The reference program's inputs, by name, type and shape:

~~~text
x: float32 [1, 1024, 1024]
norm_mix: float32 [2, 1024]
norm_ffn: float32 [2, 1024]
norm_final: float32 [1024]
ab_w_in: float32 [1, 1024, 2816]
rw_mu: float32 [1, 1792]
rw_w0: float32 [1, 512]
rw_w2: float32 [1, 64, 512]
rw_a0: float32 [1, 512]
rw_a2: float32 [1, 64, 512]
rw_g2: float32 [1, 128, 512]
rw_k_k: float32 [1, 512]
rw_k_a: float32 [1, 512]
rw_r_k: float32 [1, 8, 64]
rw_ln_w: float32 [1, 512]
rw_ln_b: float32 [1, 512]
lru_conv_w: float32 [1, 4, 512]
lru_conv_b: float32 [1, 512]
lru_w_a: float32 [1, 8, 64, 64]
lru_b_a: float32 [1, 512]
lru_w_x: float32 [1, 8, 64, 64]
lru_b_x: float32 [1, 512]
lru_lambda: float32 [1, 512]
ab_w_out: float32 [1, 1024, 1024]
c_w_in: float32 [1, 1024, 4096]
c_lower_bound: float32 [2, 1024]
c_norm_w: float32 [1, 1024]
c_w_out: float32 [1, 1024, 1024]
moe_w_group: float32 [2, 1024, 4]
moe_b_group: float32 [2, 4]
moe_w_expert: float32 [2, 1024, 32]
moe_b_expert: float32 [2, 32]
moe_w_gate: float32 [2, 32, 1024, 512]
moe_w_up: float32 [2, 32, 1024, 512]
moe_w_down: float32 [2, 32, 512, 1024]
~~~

■ Task details
Return exactly, and only, the lines from the start of the listing through the line with "rw_ln_b: float32 [1, 512]".

■ Exercise answer
The reference program's inputs, by name, type and shape:

~~~text
x: float32 [1, 1024, 1024]
norm_mix: float32 [2, 1024]
norm_ffn: float32 [2, 1024]
norm_final: float32 [1024]
ab_w_in: float32 [1, 1024, 2816]
rw_mu: float32 [1, 1792]
rw_w0: float32 [1, 512]
rw_w2: float32 [1, 64, 512]
rw_a0: float32 [1, 512]
rw_a2: float32 [1, 64, 512]
rw_g2: float32 [1, 128, 512]
rw_k_k: float32 [1, 512]
rw_k_a: float32 [1, 512]
rw_r_k: float32 [1, 8, 64]
rw_ln_w: float32 [1, 512]
rw_ln_b: float32 [1, 512]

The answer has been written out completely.